▶ Activity: All that should be output is the block of lines below from the line with "11. Weighing. Counts, arithmetic, stores" to the line with "PsumBankConflict: PSUM bank", both included, exactly as written.

(Stored entries)
# # # # # # #

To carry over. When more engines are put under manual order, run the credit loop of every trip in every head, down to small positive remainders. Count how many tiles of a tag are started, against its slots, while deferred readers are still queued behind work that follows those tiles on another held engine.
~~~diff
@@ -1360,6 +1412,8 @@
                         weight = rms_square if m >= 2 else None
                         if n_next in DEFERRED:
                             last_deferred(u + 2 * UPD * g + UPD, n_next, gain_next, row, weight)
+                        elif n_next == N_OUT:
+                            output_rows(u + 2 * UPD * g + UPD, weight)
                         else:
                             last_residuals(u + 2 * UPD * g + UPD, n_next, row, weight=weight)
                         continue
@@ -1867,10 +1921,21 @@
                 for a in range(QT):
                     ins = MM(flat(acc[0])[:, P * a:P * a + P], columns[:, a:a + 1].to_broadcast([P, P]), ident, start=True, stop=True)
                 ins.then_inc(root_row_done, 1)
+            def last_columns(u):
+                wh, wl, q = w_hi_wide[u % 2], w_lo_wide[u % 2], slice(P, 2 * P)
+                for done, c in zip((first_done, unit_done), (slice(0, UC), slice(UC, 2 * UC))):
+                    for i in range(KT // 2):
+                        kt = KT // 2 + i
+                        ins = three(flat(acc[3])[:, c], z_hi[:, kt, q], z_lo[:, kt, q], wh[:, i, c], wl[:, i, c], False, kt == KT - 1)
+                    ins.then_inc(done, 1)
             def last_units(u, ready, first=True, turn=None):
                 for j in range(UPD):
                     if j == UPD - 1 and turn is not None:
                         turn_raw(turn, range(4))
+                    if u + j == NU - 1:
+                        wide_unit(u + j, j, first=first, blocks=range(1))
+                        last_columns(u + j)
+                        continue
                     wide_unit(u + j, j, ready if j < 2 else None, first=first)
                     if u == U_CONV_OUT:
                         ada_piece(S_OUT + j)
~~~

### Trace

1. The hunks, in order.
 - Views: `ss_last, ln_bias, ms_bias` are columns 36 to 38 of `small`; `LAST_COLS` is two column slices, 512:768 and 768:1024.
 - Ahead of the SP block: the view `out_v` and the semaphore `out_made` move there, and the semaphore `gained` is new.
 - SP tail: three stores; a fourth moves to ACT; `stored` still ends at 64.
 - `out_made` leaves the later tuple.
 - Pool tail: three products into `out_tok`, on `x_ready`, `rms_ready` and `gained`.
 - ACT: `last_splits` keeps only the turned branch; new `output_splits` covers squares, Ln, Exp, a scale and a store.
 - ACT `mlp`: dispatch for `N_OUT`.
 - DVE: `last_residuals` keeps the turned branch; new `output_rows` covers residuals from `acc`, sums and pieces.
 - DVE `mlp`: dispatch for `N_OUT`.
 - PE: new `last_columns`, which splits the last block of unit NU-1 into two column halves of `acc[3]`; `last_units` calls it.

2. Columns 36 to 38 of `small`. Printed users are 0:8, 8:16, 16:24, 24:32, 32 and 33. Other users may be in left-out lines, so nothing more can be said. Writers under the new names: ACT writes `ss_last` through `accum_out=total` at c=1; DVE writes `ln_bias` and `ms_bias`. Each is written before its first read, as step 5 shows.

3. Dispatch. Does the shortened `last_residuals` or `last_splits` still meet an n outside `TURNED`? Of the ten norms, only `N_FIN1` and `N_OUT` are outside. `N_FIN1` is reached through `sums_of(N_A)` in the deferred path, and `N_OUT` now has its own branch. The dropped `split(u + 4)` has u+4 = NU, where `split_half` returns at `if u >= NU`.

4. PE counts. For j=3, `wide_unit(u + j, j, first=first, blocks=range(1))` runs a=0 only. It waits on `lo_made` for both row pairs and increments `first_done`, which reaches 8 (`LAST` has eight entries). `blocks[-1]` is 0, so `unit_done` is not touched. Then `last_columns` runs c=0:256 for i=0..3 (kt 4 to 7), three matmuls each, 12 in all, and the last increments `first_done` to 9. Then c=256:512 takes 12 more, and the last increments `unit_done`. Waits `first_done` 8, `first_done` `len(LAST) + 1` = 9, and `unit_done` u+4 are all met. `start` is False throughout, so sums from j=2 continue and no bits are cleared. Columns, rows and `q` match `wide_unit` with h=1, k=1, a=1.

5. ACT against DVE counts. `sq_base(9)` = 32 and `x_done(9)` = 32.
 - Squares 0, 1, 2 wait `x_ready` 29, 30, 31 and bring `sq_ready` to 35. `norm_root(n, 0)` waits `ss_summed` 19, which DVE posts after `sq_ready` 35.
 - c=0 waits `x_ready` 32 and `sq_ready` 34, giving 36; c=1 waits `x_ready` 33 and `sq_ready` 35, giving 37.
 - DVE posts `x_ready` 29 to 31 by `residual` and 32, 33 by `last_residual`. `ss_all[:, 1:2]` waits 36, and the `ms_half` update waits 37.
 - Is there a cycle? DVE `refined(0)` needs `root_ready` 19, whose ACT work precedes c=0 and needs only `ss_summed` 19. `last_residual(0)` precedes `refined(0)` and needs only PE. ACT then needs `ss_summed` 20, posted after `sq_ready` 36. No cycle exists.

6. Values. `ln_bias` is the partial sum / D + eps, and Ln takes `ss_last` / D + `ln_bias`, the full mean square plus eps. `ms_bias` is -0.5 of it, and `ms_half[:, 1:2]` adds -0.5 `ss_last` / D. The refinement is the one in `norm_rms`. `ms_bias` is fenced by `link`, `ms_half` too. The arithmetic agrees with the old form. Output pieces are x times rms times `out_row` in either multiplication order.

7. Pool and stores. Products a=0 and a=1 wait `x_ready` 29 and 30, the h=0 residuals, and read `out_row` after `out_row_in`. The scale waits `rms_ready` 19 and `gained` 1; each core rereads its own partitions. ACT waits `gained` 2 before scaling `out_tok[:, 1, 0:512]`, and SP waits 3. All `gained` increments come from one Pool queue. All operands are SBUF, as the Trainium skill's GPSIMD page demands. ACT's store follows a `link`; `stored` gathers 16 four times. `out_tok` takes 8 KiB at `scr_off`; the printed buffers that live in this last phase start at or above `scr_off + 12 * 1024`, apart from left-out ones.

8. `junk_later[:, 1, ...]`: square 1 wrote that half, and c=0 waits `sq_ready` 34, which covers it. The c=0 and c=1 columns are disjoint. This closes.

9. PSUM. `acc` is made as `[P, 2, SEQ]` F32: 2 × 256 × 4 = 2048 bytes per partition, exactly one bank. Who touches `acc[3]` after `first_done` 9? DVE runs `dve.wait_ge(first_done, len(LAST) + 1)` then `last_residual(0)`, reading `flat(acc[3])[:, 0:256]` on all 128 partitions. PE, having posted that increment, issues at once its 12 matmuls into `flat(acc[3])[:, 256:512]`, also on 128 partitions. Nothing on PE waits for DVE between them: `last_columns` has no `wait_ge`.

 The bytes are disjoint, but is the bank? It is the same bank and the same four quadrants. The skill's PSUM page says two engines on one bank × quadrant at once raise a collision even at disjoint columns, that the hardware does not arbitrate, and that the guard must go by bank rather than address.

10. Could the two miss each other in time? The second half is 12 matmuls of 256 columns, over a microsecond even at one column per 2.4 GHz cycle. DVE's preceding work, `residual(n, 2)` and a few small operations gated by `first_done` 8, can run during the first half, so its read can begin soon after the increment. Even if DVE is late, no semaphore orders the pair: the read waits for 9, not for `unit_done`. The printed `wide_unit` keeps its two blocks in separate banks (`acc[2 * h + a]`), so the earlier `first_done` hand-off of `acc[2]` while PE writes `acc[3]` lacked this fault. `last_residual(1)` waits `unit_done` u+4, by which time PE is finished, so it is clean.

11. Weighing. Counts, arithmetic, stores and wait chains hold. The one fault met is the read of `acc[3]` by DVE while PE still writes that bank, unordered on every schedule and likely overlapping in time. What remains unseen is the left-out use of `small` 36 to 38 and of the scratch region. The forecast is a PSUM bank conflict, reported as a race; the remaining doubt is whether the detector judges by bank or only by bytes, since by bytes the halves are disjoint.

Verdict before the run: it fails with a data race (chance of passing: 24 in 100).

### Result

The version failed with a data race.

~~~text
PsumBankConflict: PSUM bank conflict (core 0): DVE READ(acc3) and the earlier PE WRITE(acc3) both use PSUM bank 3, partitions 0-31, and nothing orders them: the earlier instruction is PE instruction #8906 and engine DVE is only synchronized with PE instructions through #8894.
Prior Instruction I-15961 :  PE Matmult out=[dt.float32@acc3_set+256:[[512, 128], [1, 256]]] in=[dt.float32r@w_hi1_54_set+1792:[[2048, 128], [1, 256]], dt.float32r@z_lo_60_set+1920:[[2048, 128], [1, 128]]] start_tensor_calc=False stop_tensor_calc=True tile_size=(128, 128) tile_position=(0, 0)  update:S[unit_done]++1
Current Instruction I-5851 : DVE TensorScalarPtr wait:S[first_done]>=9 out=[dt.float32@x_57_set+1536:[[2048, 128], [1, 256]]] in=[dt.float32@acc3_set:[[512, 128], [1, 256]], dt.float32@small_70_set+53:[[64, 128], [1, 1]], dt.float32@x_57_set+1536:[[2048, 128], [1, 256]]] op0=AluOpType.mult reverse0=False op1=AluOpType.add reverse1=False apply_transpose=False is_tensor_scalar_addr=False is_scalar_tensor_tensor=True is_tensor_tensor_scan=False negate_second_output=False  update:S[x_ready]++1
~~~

# # # # # # #

▶ Reply:
11. Weighing. Counts, arithmetic, stores and wait chains hold. The one fault met is the read of `acc[3]` by DVE while PE still writes that bank, unordered on every schedule and likely overlapping in time. What remains unseen is the left-out use of `small` 36 to 38 and of the scratch region. The forecast is a PSUM bank conflict, reported as a race; the remaining doubt is whether the detector judges by bank or only by bytes, since by bytes the halves are disjoint.

Verdict before the run: it fails with a data race (chance of passing: 24 in 100).

### Result

The version failed with a data race.

~~~text
PsumBankConflict: PSUM bank conflict (core 0): DVE READ(acc3) and the earlier PE WRITE(acc3) both use PSUM bank 3, partitions 0-31, and nothing orders them: the earlier instruction is PE instruction #8906 and engine DVE is only synchronized with PE instructions through #8894.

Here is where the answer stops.